▼▼▼

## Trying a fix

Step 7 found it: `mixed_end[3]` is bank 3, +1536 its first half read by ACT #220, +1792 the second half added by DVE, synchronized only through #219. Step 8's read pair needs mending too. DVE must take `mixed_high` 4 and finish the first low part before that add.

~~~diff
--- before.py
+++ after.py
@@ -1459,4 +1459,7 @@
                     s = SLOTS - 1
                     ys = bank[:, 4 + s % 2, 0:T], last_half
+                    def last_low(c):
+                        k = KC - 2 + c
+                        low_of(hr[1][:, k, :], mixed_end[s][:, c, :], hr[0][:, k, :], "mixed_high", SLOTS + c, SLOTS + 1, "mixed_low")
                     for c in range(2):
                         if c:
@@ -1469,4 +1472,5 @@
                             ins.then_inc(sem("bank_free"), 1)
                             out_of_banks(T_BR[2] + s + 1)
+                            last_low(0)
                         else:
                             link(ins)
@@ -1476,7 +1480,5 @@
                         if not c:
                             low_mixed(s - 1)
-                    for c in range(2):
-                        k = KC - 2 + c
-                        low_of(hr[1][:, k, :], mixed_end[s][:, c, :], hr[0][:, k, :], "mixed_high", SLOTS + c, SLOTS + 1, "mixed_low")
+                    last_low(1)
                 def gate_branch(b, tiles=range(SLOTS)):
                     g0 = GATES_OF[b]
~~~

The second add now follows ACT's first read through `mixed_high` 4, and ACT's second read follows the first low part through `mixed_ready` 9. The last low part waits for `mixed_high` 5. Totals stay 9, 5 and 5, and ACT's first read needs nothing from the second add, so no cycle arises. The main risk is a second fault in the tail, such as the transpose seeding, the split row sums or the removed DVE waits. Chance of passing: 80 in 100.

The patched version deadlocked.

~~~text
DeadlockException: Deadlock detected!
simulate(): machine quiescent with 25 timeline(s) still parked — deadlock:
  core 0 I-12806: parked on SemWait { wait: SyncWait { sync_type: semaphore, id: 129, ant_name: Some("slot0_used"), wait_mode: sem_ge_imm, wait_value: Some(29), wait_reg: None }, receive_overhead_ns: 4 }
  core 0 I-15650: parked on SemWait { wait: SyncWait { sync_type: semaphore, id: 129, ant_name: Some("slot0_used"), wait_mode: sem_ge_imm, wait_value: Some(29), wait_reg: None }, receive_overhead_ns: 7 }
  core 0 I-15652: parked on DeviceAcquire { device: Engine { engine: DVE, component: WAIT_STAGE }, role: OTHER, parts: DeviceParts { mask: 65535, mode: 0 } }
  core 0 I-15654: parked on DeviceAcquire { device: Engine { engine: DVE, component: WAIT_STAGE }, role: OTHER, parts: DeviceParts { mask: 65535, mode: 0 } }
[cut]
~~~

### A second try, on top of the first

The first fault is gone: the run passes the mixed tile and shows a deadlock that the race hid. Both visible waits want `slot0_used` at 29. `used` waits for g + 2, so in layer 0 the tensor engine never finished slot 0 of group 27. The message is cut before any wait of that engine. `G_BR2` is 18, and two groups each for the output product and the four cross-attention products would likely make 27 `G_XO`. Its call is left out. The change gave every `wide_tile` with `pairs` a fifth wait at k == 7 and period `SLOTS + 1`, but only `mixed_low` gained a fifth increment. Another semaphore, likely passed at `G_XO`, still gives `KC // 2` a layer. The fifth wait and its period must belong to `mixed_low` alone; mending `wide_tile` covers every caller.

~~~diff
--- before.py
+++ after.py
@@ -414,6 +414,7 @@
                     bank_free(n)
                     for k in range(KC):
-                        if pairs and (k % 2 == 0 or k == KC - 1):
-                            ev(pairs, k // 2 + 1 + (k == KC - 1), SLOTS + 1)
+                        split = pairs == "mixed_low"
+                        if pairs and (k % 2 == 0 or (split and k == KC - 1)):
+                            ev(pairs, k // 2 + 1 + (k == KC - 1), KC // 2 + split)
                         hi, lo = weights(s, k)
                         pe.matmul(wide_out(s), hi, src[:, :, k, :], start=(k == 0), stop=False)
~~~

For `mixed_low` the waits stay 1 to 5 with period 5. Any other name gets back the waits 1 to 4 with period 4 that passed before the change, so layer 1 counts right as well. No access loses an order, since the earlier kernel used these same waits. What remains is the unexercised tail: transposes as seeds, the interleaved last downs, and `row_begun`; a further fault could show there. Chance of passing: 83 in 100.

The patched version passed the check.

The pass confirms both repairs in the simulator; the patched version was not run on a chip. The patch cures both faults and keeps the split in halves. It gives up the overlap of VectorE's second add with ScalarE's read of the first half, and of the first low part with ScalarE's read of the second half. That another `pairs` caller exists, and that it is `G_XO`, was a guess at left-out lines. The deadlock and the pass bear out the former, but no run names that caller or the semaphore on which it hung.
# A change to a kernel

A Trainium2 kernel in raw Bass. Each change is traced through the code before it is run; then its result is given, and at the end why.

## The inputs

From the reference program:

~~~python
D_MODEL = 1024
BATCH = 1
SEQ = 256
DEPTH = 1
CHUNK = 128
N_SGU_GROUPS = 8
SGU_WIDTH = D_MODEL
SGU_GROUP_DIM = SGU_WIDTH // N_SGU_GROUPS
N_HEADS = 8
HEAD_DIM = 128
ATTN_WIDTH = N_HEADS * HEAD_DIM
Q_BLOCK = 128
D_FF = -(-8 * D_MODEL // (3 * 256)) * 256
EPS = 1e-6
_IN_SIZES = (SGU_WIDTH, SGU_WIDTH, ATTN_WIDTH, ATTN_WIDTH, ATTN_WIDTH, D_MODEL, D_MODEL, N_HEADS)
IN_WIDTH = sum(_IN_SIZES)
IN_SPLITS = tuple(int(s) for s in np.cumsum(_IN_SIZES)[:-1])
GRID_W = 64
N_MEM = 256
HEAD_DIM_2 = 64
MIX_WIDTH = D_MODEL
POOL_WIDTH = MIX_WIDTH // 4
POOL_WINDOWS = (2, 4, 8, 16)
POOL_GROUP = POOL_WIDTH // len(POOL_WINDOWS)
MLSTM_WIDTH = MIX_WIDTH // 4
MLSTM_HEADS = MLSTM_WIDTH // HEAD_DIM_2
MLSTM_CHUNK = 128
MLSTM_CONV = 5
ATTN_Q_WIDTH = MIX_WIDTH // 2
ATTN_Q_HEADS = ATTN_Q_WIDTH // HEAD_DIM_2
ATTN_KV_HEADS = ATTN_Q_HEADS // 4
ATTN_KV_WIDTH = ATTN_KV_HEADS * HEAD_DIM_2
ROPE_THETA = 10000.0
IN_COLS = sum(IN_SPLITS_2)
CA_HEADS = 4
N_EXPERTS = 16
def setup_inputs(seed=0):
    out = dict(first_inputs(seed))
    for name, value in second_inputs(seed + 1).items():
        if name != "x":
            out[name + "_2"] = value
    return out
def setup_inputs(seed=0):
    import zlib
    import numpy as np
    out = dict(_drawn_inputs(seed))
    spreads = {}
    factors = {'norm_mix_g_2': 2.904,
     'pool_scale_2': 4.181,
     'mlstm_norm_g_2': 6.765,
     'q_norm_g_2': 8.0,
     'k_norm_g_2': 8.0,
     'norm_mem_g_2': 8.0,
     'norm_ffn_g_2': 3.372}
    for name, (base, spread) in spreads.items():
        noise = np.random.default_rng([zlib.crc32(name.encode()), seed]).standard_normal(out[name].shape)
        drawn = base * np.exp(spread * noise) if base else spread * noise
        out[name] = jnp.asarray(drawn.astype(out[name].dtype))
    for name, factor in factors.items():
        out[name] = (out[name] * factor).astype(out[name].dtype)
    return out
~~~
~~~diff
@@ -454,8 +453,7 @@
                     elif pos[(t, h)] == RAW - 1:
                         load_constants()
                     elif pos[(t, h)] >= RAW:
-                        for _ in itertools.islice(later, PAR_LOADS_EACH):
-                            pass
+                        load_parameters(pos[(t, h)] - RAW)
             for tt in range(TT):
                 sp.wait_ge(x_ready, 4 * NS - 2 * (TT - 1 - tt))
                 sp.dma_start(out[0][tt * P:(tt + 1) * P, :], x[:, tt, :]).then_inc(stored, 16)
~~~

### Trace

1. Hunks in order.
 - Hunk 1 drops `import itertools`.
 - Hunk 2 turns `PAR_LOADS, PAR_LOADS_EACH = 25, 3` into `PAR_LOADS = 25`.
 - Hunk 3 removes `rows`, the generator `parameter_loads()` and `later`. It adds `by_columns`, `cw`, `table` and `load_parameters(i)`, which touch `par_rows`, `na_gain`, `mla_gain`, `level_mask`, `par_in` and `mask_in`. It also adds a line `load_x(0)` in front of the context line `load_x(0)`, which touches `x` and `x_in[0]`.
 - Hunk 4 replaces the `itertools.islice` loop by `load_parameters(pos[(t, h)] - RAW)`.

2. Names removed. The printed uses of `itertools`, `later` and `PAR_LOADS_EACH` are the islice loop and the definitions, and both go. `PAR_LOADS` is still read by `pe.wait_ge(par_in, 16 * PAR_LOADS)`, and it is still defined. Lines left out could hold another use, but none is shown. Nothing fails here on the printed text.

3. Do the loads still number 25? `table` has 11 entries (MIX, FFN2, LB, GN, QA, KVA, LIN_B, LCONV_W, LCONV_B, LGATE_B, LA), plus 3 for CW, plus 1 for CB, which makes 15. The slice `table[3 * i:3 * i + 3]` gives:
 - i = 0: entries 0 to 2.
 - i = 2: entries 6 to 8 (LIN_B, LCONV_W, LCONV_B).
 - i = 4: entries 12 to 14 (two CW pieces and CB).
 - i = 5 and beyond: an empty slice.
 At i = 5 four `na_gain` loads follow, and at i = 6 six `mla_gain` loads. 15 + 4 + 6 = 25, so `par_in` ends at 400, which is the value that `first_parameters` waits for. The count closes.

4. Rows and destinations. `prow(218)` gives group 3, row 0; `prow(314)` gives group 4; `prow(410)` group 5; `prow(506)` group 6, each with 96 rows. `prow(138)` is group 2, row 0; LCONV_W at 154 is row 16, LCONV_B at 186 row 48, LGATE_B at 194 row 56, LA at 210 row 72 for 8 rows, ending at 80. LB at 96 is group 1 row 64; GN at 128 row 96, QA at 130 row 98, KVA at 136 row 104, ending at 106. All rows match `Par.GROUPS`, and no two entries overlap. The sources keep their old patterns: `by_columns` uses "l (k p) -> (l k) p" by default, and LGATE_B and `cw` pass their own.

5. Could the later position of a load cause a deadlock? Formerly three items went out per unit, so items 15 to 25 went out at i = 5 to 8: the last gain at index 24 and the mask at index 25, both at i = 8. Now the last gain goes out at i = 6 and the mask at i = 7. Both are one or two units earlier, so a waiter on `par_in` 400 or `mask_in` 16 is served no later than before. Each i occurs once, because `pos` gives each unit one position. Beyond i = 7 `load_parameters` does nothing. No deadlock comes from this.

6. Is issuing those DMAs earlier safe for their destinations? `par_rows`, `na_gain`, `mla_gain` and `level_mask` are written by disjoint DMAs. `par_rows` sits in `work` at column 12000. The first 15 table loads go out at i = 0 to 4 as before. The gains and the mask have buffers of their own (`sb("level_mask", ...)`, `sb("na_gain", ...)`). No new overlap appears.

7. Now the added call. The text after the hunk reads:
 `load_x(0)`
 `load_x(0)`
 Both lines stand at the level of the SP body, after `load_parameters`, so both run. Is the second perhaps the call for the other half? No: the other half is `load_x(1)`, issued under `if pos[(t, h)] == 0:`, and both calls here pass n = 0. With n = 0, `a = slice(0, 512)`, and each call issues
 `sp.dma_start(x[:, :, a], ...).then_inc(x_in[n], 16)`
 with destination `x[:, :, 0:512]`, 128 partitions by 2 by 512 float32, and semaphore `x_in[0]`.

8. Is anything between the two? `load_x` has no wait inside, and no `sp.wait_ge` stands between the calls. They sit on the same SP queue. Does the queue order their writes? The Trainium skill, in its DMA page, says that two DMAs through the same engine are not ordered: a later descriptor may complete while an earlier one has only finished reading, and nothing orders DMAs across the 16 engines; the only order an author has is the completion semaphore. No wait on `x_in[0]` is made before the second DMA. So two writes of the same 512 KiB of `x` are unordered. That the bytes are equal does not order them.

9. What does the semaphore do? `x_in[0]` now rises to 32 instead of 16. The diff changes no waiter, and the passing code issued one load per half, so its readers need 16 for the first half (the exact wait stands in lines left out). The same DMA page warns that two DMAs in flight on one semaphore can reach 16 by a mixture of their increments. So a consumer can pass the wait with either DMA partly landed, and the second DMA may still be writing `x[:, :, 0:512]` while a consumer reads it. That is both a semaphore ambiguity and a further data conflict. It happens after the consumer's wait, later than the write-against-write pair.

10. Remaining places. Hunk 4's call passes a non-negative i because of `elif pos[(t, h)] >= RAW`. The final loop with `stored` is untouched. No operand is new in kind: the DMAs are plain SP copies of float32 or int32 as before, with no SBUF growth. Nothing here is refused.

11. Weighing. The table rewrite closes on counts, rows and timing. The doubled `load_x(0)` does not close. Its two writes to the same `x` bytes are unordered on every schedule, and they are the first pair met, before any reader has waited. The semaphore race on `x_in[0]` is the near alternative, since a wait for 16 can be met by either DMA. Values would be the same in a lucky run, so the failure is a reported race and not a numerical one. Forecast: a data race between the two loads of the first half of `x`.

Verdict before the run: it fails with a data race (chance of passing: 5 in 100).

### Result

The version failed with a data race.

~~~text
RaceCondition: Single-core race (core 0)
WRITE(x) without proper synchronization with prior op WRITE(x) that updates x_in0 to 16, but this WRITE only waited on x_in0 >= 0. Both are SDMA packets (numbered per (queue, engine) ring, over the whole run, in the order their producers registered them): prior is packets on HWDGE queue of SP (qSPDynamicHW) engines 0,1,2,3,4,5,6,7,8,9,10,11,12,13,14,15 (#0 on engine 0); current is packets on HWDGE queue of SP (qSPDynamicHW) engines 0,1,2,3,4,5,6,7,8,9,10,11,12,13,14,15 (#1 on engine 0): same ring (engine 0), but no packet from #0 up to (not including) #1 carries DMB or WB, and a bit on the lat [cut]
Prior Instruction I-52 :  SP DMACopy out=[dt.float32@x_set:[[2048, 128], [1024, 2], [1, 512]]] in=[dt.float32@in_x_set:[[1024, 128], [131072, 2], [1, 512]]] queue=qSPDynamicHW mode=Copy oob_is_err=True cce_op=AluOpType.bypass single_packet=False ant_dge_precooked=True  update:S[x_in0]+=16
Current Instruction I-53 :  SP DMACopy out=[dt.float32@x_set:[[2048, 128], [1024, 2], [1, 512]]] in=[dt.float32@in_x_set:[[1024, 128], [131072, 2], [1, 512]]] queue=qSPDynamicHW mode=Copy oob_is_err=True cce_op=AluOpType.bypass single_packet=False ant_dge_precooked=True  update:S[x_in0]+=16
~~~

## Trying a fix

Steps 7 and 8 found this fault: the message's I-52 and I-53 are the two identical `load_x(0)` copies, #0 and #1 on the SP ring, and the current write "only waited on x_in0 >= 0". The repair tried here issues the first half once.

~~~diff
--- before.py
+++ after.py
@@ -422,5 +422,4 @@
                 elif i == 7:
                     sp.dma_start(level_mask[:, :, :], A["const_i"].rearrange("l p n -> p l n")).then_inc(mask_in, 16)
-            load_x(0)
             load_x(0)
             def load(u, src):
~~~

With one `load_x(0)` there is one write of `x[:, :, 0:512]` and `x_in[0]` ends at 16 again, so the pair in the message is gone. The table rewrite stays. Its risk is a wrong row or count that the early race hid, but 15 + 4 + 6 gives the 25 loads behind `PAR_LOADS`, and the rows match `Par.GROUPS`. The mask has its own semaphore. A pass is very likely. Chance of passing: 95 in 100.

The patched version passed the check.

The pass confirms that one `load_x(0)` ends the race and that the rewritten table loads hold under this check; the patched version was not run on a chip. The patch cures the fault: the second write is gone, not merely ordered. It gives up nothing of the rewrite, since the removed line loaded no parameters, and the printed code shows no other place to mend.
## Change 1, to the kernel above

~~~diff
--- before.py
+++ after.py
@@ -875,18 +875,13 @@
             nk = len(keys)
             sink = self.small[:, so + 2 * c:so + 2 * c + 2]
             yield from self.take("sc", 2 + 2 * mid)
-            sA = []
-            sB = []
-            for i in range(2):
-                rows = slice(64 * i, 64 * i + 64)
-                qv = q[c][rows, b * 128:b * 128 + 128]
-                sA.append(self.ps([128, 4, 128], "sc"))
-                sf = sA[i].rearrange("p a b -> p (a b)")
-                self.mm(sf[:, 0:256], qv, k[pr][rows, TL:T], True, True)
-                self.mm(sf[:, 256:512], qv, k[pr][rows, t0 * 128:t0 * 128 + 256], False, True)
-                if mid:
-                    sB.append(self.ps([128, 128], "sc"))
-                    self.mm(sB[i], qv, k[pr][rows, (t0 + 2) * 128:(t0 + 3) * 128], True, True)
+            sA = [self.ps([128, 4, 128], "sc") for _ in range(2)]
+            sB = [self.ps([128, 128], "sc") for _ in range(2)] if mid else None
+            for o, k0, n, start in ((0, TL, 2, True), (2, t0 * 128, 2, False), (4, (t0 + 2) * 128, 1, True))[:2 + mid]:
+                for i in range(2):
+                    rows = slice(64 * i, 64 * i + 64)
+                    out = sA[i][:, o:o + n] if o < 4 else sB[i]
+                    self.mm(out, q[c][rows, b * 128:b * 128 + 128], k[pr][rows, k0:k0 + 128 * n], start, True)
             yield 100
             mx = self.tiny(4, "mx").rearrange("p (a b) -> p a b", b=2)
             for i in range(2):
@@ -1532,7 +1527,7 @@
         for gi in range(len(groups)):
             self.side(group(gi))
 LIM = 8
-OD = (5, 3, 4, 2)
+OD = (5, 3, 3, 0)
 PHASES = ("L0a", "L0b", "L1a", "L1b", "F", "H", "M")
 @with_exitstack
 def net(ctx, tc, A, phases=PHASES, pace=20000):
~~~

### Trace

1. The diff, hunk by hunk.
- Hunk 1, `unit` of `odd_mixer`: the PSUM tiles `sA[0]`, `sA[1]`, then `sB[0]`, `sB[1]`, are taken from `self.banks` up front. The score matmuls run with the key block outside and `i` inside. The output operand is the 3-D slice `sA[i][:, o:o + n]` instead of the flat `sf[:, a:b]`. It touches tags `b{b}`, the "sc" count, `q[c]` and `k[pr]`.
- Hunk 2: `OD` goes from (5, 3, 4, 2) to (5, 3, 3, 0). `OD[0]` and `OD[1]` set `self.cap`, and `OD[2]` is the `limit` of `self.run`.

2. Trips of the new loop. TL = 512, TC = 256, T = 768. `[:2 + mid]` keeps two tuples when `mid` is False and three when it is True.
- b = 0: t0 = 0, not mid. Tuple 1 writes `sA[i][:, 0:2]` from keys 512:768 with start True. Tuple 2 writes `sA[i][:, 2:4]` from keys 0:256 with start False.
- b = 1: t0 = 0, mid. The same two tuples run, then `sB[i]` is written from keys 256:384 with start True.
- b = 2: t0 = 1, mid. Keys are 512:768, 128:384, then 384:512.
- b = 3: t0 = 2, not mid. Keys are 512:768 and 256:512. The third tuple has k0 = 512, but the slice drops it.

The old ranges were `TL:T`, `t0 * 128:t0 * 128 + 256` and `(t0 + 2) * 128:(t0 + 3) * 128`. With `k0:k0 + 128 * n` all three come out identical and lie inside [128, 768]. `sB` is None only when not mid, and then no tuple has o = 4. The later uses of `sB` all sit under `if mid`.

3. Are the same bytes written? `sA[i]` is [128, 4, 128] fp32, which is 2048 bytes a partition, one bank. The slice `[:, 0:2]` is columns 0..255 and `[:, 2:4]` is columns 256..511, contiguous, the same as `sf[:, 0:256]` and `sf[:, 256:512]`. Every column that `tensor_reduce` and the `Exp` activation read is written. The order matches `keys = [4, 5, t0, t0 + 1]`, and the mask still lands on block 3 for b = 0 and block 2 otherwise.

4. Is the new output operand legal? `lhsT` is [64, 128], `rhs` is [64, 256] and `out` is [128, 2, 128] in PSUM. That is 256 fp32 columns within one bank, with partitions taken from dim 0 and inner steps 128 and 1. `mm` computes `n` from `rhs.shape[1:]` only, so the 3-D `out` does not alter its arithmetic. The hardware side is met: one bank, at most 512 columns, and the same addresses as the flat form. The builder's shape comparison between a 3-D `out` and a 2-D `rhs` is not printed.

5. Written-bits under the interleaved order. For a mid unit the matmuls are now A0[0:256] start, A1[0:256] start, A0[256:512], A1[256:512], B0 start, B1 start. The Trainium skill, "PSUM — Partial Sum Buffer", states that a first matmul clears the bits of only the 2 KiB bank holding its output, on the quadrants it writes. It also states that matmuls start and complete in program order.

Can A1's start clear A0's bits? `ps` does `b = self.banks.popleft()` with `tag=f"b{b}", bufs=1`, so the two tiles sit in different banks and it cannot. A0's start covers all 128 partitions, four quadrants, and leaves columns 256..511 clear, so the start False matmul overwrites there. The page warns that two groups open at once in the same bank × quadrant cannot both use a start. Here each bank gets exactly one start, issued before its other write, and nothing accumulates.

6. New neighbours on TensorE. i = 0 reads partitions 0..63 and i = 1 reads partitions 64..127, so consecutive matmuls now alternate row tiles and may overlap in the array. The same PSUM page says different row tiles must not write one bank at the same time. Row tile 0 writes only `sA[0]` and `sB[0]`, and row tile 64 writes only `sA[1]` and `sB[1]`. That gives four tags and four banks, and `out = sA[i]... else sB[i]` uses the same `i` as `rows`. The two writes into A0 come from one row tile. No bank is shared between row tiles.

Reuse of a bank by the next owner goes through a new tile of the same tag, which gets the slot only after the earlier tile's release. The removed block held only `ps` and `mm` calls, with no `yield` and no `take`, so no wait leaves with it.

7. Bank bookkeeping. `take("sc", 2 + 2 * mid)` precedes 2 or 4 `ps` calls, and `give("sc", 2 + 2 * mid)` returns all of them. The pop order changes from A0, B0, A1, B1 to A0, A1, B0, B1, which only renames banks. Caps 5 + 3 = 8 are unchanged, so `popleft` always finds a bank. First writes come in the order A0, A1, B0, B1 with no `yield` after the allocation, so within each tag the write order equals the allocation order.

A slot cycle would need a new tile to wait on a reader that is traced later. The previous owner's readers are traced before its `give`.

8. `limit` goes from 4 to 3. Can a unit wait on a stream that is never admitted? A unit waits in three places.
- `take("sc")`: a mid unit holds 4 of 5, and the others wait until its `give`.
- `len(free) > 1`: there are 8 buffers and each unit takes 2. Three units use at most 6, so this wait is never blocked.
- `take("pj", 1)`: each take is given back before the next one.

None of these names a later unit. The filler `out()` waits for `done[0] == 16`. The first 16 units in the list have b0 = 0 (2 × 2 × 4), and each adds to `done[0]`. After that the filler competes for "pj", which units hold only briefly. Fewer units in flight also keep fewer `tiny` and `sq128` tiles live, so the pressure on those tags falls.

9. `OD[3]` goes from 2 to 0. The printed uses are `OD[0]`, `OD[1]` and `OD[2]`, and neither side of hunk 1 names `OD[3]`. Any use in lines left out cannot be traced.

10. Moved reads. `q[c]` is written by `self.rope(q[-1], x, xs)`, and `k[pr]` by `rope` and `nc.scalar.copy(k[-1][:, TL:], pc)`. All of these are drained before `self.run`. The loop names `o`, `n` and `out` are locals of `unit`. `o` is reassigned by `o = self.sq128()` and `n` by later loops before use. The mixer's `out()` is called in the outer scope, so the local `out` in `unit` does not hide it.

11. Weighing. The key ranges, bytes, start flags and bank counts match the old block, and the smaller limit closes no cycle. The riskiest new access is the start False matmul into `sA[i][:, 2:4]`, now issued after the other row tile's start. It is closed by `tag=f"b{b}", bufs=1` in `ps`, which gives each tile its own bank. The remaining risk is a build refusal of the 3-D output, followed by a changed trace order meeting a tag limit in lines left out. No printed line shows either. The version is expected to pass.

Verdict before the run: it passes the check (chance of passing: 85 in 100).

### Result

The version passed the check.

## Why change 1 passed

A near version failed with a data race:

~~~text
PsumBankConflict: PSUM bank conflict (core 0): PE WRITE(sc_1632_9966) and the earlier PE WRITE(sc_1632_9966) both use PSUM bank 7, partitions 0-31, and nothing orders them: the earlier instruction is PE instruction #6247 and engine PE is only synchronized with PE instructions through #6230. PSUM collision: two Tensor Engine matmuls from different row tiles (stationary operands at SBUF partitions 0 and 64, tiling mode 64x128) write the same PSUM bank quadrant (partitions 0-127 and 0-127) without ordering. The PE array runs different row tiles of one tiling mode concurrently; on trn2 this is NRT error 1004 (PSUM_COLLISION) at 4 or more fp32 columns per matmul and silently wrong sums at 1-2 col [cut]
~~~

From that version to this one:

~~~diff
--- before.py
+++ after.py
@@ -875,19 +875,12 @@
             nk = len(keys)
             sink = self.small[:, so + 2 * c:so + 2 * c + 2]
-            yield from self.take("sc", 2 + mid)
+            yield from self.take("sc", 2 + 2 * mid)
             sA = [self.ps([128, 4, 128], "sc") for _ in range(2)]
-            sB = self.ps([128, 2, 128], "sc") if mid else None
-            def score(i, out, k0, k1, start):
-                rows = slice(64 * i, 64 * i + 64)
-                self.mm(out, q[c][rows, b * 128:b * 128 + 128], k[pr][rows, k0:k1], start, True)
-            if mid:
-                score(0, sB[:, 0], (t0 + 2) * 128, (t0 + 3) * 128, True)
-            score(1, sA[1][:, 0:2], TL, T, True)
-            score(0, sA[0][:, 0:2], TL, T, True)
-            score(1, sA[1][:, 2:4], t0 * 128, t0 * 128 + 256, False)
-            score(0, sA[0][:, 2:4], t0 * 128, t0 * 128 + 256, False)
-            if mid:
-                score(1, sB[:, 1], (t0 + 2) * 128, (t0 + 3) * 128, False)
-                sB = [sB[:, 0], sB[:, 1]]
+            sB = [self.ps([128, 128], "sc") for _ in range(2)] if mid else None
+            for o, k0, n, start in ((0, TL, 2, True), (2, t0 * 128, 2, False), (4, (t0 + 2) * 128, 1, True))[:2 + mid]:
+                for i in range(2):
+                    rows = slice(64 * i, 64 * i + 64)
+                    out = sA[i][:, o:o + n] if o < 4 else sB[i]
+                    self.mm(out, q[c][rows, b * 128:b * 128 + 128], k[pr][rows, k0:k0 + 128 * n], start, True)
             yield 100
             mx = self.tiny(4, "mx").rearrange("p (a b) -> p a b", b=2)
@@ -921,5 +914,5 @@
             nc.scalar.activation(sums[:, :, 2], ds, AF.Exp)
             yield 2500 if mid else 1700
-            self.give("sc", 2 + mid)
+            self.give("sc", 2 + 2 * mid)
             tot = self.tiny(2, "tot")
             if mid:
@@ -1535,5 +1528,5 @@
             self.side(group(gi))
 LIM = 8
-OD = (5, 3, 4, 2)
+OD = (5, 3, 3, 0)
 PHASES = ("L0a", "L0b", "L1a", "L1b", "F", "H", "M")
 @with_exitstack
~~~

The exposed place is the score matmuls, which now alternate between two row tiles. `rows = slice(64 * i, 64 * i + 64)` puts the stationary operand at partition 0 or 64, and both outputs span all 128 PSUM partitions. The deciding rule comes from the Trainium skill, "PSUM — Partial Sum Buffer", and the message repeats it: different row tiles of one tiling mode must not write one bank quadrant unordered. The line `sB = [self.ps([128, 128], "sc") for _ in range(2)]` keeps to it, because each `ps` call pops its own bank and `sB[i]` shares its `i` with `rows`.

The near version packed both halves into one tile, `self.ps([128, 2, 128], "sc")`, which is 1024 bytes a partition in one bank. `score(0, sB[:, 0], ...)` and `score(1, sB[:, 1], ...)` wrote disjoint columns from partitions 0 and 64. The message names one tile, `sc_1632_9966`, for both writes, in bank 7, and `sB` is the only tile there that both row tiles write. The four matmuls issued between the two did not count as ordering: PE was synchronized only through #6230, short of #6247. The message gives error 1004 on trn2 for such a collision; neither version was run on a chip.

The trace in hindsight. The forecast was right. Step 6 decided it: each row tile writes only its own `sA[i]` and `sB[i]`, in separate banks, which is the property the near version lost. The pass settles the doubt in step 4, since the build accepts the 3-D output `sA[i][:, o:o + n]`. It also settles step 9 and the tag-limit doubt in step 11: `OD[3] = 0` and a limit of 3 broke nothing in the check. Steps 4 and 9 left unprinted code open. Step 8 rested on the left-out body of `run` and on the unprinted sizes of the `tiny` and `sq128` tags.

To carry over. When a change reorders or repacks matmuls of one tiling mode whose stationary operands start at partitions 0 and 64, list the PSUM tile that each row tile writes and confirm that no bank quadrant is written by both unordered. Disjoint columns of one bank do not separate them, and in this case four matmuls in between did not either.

▲▲▲

▶ **What you need to do**: Every line above that holds the word "fails" should be copied out.

▶ **Answer**:
2. Names removed. The printed uses of `itertools`, `later` and `PAR_LOADS_EACH` are the islice loop and the definitions, and both go. `PAR_LOADS` is still read by `pe.wait_ge(par_in, 16 * PAR_LOADS)`, and it is still defined. Lines left out could hold another use, but none is shown. Nothing fails here on the printed text.
Verdict before the run: it fails with a data race (chance of passing: 5 in 100).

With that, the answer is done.